Given data =>
++++++

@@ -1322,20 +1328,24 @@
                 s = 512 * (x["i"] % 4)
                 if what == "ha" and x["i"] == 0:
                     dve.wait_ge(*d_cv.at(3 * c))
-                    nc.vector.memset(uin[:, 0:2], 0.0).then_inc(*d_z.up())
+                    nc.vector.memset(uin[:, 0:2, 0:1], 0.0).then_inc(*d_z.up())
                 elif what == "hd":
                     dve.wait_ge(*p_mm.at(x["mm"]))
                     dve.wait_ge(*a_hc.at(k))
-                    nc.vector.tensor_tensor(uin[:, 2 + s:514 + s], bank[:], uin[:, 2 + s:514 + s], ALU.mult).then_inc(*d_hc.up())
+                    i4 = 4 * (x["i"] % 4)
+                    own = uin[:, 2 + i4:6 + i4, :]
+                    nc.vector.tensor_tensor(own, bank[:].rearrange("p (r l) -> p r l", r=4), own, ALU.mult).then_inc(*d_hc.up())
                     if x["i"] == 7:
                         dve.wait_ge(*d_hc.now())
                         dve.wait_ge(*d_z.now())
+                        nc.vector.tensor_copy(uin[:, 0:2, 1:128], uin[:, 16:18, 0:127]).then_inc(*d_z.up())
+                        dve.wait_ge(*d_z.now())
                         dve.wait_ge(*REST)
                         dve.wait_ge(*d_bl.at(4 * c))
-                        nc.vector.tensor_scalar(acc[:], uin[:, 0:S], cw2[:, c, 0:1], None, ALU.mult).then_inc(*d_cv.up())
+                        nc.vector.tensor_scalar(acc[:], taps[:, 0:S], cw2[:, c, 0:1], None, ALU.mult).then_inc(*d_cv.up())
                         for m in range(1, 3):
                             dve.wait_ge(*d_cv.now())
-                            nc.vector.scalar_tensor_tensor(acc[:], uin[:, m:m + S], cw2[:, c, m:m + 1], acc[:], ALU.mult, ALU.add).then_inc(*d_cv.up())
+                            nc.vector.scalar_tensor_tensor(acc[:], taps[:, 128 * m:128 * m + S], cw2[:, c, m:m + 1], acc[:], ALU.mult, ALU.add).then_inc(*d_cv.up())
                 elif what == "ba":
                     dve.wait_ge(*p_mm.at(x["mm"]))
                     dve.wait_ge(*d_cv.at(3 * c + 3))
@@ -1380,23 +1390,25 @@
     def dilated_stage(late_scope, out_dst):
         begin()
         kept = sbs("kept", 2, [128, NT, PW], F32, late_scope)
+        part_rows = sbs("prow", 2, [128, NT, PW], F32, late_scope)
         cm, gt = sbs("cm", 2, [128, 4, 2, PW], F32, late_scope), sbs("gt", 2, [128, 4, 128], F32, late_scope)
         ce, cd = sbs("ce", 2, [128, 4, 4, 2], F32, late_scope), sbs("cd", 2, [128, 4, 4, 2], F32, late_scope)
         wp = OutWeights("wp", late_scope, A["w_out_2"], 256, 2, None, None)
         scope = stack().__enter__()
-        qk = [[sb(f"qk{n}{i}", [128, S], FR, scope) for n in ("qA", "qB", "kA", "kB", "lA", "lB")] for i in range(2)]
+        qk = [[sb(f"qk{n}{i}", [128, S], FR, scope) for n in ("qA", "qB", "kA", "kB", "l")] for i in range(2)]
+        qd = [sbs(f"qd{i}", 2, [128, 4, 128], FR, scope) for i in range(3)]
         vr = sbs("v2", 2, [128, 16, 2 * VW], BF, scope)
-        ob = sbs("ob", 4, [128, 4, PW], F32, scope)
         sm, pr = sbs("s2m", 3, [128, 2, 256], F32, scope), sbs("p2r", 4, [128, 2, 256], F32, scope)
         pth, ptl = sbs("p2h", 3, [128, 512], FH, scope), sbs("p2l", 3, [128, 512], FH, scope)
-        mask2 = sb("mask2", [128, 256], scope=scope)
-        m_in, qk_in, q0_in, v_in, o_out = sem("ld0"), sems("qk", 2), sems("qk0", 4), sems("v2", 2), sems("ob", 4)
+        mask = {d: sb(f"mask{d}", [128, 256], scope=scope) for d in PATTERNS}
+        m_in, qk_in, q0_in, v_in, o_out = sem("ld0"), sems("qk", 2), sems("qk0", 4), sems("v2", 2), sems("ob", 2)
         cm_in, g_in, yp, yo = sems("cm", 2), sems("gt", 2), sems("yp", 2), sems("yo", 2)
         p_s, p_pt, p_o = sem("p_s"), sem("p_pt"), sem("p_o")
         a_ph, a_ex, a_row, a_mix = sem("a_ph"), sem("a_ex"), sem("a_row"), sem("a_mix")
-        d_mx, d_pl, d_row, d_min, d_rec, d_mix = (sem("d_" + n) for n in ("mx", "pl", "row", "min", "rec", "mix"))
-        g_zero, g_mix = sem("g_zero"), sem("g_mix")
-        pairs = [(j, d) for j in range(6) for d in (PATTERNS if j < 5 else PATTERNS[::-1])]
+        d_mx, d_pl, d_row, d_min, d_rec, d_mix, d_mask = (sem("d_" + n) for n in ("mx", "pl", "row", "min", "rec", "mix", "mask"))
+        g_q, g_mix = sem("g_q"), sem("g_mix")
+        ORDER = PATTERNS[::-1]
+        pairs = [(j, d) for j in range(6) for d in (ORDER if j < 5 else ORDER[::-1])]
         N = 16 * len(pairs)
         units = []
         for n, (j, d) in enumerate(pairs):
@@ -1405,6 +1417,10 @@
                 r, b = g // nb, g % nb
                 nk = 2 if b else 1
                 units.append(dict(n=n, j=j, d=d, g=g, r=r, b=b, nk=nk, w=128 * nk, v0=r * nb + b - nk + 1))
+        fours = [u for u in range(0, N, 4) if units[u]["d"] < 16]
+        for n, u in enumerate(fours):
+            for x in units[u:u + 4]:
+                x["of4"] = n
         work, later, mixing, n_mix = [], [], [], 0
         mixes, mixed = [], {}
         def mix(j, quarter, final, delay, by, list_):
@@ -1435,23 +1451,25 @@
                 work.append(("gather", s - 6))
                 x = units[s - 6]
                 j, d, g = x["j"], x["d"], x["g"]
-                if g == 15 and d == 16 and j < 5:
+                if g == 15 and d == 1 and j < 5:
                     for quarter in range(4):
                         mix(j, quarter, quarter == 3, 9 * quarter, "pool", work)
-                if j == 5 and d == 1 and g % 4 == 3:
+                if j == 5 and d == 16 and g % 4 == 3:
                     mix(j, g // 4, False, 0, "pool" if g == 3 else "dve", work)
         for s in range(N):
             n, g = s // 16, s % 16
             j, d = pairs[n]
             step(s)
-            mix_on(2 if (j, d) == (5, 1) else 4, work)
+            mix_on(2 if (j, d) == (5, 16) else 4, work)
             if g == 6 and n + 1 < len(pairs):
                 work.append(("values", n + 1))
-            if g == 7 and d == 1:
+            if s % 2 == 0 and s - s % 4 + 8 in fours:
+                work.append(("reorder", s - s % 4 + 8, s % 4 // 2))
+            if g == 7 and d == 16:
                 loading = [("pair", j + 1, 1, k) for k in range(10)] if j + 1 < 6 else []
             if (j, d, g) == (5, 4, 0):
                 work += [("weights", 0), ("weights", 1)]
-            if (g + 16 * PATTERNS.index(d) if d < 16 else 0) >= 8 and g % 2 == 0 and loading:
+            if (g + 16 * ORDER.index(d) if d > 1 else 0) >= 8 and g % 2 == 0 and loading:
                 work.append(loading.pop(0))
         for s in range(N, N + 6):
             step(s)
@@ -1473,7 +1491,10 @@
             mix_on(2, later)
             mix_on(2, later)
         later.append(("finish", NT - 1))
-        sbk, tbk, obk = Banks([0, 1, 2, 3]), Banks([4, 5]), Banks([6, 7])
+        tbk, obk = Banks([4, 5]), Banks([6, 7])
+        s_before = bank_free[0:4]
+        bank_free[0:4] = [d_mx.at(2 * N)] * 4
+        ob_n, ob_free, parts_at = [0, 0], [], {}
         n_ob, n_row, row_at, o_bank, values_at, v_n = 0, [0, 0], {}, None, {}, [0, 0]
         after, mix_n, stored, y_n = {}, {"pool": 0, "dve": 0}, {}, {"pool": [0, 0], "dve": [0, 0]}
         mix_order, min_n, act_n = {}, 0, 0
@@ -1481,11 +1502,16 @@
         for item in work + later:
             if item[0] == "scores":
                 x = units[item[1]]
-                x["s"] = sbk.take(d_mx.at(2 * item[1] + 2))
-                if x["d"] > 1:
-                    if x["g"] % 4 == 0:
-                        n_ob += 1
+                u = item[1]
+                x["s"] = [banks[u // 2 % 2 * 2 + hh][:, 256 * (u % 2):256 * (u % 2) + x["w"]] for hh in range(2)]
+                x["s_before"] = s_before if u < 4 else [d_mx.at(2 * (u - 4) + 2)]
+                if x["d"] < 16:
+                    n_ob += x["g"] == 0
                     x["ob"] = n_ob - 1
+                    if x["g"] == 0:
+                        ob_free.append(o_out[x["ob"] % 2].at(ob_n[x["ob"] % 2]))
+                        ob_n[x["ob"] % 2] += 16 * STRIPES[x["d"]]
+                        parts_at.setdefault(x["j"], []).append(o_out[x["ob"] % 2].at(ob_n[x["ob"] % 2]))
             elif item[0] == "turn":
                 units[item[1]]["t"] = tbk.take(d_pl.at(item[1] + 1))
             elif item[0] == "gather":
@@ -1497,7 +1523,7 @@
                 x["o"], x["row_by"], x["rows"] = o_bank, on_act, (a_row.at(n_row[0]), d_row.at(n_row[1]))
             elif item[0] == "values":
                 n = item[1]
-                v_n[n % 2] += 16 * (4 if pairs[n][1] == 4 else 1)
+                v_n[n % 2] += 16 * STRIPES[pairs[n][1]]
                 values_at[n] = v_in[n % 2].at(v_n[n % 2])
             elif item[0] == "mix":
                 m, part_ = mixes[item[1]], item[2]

++++++

Activity => Report every line in the data that holds "memset", copying each one.

Answer to this problem =>
-                    nc.vector.memset(uin[:, 0:2], 0.0).then_inc(*d_z.up())
+                    nc.vector.memset(uin[:, 0:2, 0:1], 0.0).then_inc(*d_z.up())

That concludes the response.